| Records from a data collection |
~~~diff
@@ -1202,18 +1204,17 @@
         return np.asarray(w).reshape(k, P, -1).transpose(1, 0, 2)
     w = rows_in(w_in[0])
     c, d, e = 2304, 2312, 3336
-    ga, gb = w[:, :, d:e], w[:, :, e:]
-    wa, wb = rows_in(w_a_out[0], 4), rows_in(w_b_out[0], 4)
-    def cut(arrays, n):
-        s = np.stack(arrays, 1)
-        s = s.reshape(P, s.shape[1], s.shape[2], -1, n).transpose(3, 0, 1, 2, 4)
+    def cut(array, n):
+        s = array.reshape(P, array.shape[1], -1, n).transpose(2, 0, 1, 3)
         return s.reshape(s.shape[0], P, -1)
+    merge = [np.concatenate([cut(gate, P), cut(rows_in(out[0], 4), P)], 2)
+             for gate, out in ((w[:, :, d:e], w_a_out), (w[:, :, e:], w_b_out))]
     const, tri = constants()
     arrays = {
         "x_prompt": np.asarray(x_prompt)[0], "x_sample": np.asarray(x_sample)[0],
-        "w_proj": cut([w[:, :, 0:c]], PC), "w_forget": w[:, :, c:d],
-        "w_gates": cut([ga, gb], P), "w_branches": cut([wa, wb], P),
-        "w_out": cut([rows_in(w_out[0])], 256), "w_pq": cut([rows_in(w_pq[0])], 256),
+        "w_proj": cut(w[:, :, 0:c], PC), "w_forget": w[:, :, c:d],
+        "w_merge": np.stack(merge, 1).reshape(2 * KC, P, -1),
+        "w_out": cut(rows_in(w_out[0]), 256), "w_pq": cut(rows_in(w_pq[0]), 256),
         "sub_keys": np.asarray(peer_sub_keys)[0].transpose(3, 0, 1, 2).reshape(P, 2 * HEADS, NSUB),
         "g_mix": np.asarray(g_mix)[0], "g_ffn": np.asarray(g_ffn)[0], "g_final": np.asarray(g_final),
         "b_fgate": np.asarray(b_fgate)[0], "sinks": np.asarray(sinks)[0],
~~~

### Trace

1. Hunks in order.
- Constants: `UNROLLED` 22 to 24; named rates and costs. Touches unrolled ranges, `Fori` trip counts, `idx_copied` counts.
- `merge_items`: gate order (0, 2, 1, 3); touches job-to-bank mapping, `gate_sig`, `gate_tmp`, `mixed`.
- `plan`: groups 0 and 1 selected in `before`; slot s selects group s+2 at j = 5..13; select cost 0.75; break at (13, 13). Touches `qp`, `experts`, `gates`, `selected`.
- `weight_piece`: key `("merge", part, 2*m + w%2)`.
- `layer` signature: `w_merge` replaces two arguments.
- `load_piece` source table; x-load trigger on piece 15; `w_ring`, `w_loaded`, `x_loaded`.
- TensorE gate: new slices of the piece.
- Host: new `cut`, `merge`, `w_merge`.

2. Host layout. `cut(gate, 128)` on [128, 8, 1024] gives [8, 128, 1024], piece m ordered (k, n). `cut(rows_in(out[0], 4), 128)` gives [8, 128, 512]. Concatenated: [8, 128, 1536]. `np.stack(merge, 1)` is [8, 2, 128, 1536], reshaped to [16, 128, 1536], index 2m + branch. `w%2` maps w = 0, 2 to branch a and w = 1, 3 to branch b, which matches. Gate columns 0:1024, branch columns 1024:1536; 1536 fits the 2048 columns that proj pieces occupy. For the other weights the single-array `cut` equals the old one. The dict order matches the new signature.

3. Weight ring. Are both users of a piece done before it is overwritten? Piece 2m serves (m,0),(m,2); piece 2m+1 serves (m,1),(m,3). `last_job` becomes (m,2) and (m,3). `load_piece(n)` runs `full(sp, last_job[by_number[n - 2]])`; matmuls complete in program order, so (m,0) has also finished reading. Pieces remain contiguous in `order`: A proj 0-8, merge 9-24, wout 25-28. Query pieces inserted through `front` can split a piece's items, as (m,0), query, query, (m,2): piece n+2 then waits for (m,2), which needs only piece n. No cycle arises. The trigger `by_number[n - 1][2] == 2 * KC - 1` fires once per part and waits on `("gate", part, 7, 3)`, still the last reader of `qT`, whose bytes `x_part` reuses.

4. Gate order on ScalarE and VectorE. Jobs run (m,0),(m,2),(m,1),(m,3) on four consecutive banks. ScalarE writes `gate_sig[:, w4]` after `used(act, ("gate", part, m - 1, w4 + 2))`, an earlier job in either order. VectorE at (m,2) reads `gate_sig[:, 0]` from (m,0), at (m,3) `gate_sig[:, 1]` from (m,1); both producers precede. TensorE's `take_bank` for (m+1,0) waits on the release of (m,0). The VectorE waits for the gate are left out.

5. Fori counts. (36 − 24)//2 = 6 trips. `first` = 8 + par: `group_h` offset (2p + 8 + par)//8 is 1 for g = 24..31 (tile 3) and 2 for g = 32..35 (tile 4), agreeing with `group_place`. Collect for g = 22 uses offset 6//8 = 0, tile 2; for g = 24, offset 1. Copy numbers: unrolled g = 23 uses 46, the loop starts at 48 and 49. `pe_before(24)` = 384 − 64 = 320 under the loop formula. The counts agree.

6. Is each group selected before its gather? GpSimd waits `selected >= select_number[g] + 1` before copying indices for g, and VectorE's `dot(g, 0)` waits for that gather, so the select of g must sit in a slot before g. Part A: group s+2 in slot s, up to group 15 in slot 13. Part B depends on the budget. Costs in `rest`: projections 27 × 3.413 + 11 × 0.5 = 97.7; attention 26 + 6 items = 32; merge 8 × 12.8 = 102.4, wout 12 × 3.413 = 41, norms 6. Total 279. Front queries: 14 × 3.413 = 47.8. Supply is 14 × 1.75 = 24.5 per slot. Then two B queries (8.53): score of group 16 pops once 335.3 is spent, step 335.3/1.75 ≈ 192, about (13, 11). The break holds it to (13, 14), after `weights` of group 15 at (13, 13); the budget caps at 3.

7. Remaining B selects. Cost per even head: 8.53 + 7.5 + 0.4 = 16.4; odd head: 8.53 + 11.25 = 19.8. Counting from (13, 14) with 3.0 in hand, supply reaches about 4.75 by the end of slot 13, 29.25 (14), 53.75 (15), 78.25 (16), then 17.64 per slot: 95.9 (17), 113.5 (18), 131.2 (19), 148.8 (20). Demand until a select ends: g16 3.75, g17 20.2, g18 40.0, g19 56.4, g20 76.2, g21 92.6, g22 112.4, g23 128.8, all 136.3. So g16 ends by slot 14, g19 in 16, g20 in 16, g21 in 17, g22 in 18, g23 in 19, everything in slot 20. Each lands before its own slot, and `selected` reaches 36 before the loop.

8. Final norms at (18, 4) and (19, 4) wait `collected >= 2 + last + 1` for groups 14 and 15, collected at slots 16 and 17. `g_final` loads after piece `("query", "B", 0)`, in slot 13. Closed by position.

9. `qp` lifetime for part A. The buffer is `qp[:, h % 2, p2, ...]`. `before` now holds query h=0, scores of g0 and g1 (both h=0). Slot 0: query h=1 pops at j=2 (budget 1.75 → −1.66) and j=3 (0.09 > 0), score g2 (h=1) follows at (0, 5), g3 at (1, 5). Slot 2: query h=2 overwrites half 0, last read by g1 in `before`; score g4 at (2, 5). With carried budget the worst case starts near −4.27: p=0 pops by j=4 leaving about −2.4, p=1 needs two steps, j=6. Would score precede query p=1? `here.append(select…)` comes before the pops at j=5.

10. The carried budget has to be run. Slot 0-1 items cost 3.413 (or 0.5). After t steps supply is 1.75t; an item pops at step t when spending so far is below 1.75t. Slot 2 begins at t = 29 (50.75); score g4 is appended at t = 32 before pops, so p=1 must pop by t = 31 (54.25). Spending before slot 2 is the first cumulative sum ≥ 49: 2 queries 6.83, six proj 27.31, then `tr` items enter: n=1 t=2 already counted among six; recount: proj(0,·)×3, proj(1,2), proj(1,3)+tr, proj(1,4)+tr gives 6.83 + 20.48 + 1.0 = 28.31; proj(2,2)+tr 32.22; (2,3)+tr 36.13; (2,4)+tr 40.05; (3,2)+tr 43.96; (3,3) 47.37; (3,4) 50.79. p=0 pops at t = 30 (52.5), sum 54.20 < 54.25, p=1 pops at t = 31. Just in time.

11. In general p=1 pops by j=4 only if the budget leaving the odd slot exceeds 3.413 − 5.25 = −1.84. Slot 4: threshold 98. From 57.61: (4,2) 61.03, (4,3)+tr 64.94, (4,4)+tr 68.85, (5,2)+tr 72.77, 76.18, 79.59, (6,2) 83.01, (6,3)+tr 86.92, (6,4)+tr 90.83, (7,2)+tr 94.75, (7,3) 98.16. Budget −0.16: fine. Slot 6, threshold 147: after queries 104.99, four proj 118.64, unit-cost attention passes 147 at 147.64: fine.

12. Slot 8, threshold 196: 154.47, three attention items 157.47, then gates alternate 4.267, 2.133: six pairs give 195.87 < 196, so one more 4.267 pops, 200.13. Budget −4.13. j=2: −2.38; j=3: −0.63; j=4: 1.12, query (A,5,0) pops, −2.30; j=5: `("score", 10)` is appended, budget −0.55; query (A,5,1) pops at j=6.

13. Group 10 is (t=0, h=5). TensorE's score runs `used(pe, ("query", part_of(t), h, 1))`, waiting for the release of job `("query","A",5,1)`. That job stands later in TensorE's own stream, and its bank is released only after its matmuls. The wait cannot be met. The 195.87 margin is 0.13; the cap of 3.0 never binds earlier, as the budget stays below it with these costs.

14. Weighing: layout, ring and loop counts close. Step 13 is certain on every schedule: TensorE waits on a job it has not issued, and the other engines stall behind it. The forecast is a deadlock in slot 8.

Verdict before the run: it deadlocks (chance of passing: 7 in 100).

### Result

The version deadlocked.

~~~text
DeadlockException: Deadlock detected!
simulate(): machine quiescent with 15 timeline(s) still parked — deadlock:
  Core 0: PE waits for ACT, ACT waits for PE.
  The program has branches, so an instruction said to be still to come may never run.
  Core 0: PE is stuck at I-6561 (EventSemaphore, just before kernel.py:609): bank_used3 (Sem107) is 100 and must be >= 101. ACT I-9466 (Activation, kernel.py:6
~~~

| YOUR INSTRUCTIONS |
Begin at the line above that has "part, 2*m +" and stop after the line that has "- Host: new", copying each line exactly and adding nothing else.

| OUTPUT FOR THIS TASK |
- `weight_piece`: key `("merge", part, 2*m + w%2)`.
- `layer` signature: `w_merge` replaces two arguments.
- `load_piece` source table; x-load trigger on piece 15; `w_ring`, `w_loaded`, `x_loaded`.
- TensorE gate: new slices of the piece.
- Host: new `cut`, `merge`, `w_merge`.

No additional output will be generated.